> Records provided:
-.-.-

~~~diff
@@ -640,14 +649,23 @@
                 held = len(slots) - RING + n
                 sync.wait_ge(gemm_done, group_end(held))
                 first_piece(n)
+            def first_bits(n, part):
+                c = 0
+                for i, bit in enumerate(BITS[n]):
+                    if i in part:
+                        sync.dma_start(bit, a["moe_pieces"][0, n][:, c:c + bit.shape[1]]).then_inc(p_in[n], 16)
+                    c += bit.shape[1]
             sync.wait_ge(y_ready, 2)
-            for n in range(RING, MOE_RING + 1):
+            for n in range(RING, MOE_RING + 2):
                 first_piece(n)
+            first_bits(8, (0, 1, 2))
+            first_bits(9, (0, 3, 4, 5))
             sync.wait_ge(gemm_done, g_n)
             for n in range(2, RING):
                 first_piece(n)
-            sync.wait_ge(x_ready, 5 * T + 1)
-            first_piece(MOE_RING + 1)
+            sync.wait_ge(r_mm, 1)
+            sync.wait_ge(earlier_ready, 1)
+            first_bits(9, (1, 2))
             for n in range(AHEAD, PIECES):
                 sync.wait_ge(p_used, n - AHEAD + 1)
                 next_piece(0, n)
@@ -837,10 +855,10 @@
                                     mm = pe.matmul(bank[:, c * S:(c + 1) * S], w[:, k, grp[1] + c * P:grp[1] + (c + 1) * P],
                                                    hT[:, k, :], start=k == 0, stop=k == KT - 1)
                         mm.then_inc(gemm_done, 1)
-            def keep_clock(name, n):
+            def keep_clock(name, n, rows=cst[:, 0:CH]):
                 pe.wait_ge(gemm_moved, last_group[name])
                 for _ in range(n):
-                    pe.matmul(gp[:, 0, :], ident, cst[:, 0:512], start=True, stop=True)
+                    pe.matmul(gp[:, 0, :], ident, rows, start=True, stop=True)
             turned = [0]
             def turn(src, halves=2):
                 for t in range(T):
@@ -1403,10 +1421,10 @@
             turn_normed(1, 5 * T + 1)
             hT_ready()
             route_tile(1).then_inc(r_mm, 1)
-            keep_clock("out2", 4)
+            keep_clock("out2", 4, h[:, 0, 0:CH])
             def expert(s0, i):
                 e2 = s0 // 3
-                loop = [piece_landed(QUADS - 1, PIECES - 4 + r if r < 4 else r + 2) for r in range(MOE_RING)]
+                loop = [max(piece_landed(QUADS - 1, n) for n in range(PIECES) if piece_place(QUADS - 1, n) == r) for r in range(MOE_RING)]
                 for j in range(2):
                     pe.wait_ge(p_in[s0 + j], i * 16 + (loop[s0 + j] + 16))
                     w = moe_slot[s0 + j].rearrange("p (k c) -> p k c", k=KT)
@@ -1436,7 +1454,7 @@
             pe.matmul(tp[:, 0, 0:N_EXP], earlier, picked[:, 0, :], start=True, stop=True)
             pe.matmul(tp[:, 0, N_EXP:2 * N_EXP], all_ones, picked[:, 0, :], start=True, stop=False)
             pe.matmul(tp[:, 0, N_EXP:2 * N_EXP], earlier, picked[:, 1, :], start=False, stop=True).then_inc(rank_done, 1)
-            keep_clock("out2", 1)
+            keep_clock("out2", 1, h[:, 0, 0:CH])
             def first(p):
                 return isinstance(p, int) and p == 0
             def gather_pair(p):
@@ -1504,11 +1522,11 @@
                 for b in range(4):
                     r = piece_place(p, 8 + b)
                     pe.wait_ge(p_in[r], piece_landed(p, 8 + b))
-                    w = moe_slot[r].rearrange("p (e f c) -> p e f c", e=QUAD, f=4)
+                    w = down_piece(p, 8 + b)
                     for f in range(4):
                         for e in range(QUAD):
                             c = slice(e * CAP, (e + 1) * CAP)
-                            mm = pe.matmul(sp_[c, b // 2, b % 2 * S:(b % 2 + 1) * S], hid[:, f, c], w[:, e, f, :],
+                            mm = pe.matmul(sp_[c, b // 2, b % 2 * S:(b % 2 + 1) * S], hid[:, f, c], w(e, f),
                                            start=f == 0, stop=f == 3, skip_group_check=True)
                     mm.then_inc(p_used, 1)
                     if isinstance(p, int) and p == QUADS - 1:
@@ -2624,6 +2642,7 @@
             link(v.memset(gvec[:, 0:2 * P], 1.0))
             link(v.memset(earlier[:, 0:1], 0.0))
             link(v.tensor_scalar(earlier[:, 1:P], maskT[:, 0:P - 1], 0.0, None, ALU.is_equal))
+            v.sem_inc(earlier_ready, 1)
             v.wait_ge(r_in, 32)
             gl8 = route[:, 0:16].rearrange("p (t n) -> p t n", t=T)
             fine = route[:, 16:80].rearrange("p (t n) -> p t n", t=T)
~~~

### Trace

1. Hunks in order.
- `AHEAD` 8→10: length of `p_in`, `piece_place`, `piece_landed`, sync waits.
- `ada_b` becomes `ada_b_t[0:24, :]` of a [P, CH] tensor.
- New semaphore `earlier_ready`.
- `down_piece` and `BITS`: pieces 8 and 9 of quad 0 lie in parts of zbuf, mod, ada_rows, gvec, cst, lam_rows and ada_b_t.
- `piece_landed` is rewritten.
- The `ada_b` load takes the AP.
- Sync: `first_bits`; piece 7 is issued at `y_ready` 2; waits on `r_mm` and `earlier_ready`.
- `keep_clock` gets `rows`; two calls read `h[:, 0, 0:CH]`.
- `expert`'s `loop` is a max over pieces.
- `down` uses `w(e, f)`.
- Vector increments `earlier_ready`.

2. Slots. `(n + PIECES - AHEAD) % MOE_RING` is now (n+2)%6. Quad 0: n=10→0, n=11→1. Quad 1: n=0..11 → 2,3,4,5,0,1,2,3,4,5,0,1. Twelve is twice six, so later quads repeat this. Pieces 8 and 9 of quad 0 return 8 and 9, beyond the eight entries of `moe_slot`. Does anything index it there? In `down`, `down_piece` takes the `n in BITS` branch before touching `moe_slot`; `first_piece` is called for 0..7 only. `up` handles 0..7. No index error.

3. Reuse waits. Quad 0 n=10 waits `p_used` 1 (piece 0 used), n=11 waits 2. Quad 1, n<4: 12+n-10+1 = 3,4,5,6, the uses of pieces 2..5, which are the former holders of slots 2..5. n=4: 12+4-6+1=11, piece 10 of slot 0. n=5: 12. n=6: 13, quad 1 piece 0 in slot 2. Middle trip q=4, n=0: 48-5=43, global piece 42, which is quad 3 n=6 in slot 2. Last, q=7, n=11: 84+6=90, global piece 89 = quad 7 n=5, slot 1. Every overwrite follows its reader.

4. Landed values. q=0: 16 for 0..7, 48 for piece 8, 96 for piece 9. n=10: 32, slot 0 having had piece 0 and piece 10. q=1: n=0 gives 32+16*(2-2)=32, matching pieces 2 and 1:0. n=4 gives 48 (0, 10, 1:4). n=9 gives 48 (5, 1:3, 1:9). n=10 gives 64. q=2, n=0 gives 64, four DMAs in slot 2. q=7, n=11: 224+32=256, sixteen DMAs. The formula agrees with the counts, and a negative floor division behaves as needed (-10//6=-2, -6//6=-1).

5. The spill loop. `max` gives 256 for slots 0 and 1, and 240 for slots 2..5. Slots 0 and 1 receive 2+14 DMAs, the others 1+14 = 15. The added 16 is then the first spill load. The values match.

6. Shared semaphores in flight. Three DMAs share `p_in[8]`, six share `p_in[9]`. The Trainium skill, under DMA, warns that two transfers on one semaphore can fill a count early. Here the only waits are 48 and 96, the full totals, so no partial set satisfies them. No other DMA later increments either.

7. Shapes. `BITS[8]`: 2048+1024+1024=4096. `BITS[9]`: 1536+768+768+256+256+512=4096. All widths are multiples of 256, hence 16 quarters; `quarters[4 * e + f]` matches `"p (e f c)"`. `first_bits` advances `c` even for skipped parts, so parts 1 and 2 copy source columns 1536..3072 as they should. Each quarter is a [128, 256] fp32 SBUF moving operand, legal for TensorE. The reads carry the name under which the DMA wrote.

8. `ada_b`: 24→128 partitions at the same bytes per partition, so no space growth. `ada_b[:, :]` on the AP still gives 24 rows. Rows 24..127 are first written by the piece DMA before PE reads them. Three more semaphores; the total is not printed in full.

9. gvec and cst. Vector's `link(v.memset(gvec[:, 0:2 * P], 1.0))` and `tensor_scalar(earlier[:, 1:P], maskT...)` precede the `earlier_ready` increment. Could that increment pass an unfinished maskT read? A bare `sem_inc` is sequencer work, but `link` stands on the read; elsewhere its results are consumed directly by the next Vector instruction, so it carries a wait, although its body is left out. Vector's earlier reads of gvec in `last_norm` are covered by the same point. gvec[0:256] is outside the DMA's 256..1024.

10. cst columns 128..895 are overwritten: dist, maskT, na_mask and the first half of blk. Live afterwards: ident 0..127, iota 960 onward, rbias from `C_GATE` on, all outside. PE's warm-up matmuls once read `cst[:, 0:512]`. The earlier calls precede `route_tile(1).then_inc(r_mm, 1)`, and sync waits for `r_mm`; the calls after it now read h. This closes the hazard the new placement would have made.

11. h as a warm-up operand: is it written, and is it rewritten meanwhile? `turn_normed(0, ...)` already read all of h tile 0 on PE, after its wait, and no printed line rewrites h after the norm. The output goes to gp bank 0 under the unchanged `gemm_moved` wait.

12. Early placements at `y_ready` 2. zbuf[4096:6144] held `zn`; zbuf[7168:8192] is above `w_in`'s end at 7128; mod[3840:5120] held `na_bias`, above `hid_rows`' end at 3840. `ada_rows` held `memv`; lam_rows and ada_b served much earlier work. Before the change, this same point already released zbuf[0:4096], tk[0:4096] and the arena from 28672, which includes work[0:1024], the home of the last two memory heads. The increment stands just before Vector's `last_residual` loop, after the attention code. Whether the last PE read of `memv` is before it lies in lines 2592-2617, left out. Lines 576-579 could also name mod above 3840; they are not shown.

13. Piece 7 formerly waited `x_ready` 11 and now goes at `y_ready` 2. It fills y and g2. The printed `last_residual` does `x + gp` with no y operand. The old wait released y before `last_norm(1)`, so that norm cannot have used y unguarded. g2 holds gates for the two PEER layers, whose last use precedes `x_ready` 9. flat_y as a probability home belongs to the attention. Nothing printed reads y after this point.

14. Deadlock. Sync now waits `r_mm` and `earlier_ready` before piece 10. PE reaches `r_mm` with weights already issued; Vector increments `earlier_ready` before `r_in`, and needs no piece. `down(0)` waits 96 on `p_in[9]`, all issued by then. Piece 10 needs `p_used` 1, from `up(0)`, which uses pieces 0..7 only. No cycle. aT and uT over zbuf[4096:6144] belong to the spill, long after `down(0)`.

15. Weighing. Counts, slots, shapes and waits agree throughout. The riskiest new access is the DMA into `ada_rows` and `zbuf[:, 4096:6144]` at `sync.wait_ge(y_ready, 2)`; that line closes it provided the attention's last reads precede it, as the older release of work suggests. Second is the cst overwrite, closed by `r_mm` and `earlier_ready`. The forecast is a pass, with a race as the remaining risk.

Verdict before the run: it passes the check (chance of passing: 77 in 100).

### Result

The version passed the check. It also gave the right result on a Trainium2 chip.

-.-.-

> Task instructions: Could you set down, word for word, only the lines above from the line with "5. The spill" to the line with "6. Shared semaphores", including both?

> Worked solution:
5. The spill loop. `max` gives 256 for slots 0 and 1, and 240 for slots 2..5. Slots 0 and 1 receive 2+14 DMAs, the others 1+14 = 15. The added 16 is then the first spill load. The values match.

6. Shared semaphores in flight. Three DMAs share `p_in[8]`, six share `p_in[9]`. The Trainium skill, under DMA, warns that two transfers on one semaphore can fill a count early. Here the only waits are 48 and 96, the full totals, so no partial set satisfies them. No other DMA later increments either.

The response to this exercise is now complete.